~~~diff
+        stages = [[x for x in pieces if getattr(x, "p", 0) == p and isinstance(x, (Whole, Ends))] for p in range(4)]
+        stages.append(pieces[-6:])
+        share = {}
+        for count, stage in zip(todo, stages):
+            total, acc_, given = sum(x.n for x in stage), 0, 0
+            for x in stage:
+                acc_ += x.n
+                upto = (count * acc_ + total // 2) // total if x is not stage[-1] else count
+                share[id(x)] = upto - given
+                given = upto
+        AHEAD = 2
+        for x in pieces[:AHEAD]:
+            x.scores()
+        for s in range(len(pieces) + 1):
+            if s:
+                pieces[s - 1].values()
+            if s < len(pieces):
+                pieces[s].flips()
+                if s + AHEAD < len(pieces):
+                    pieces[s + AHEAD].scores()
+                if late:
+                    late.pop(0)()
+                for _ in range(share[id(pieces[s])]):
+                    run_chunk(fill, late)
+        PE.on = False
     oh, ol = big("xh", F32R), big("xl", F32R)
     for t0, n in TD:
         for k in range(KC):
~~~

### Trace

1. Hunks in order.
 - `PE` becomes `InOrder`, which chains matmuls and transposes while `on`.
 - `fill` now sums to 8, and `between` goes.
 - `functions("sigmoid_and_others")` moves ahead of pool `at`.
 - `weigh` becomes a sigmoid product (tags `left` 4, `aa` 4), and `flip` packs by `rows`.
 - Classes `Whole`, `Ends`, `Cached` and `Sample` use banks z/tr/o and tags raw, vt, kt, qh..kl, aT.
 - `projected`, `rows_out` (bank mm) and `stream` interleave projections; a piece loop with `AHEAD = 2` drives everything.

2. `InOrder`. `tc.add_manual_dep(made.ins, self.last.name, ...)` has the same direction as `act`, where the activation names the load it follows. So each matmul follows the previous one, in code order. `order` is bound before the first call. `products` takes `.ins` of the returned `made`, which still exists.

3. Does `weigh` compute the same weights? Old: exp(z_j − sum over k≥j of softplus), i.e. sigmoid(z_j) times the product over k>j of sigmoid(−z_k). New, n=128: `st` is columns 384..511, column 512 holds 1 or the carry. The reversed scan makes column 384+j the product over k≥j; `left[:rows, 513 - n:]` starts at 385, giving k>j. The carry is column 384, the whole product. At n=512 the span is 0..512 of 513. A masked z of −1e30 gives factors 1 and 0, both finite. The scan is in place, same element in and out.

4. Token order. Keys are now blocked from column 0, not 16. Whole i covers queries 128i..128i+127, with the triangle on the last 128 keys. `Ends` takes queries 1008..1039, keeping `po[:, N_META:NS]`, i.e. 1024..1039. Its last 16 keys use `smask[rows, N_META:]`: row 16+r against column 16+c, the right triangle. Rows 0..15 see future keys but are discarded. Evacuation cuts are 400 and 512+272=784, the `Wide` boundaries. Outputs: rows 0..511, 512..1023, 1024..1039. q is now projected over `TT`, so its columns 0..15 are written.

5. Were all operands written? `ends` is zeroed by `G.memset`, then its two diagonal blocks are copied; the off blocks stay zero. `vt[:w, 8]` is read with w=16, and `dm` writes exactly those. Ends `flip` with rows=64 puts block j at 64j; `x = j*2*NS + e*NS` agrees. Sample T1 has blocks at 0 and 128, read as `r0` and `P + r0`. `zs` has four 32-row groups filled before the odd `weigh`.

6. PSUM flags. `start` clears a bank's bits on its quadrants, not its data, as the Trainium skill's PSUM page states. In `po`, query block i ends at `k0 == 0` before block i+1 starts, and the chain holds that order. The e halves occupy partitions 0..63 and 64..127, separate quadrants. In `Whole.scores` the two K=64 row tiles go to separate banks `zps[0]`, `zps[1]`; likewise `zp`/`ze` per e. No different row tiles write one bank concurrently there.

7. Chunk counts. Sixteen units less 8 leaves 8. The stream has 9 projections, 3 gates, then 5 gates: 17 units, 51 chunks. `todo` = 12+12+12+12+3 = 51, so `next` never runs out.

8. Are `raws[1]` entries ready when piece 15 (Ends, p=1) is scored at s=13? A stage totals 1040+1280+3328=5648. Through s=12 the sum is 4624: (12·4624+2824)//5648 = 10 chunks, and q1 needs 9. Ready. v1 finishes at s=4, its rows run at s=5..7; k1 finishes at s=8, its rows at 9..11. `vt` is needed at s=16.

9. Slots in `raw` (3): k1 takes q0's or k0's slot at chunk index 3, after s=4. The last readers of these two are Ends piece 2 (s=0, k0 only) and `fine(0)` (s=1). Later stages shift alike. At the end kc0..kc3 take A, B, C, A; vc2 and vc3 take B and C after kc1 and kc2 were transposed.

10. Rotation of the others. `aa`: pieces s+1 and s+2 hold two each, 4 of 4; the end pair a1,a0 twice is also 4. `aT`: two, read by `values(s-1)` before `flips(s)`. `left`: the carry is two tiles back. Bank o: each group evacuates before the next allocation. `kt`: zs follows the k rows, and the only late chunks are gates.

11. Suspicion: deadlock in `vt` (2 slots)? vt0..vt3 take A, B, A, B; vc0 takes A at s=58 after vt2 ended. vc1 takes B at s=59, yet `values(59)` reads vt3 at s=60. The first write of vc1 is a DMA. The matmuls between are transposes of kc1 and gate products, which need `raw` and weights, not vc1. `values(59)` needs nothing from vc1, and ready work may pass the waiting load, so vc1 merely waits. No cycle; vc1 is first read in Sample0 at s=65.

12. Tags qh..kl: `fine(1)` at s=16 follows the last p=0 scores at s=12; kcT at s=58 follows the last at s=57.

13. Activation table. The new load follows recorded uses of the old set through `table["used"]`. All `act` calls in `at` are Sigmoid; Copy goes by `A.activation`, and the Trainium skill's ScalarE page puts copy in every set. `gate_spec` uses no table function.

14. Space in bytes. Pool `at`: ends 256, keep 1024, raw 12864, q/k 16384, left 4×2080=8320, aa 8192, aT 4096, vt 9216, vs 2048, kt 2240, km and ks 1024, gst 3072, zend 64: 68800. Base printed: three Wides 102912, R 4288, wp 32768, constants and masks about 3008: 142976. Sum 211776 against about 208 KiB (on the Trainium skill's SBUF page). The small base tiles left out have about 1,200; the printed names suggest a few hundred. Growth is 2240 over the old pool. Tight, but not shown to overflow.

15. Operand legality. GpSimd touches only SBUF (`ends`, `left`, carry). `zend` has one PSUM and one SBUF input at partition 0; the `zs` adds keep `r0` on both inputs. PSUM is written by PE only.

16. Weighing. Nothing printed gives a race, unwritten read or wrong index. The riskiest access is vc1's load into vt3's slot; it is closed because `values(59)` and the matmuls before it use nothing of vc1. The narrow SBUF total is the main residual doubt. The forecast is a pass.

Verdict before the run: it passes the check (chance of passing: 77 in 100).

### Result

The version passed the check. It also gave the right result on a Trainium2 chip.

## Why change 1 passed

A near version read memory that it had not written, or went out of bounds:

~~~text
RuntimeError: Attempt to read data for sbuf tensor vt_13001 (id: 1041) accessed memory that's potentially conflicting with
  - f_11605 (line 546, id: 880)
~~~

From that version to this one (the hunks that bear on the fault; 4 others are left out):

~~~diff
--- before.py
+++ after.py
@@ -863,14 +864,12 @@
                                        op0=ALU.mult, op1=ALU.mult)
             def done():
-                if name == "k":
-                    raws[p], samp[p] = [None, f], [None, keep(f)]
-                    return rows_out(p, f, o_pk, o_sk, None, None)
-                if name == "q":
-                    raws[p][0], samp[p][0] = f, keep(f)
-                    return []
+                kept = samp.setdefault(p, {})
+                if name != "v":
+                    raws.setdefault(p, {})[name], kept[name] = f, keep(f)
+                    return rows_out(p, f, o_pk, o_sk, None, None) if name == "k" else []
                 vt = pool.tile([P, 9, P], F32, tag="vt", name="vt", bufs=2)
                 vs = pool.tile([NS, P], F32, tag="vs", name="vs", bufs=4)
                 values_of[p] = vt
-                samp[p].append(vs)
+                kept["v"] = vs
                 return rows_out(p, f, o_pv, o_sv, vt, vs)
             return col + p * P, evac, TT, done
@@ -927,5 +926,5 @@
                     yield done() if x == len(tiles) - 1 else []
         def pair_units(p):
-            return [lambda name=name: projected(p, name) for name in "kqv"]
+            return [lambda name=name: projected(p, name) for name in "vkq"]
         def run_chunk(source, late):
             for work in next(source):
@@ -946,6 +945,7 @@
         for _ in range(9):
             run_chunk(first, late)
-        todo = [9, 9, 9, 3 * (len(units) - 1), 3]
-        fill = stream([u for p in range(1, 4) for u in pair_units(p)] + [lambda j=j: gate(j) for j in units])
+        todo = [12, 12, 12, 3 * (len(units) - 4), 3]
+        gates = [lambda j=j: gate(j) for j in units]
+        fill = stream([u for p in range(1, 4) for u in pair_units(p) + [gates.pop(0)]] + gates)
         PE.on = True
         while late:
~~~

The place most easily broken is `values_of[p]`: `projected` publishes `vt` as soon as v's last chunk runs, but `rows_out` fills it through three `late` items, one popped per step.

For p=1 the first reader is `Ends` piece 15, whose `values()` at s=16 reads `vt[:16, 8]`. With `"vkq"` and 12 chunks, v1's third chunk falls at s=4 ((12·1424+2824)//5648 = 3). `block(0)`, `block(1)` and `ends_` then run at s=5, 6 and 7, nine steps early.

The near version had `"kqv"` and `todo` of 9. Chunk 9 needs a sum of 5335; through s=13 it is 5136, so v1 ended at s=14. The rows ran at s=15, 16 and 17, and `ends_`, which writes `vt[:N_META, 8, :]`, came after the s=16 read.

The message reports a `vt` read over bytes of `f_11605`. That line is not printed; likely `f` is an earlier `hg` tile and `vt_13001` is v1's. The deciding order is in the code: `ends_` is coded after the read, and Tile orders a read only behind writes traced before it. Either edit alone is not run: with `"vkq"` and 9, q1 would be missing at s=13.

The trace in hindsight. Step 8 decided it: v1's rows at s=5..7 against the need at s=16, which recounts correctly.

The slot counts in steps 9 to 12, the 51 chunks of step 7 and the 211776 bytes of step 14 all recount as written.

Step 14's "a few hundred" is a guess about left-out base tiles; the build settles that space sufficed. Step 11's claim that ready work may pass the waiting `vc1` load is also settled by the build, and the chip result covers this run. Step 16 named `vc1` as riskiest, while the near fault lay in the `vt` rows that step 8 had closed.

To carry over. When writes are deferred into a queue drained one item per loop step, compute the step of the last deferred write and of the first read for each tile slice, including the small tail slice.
= = = =
### What you need to do
Count up the lines in the records where the string "skill" appears. Your reply is that number alone.

### Answer section
3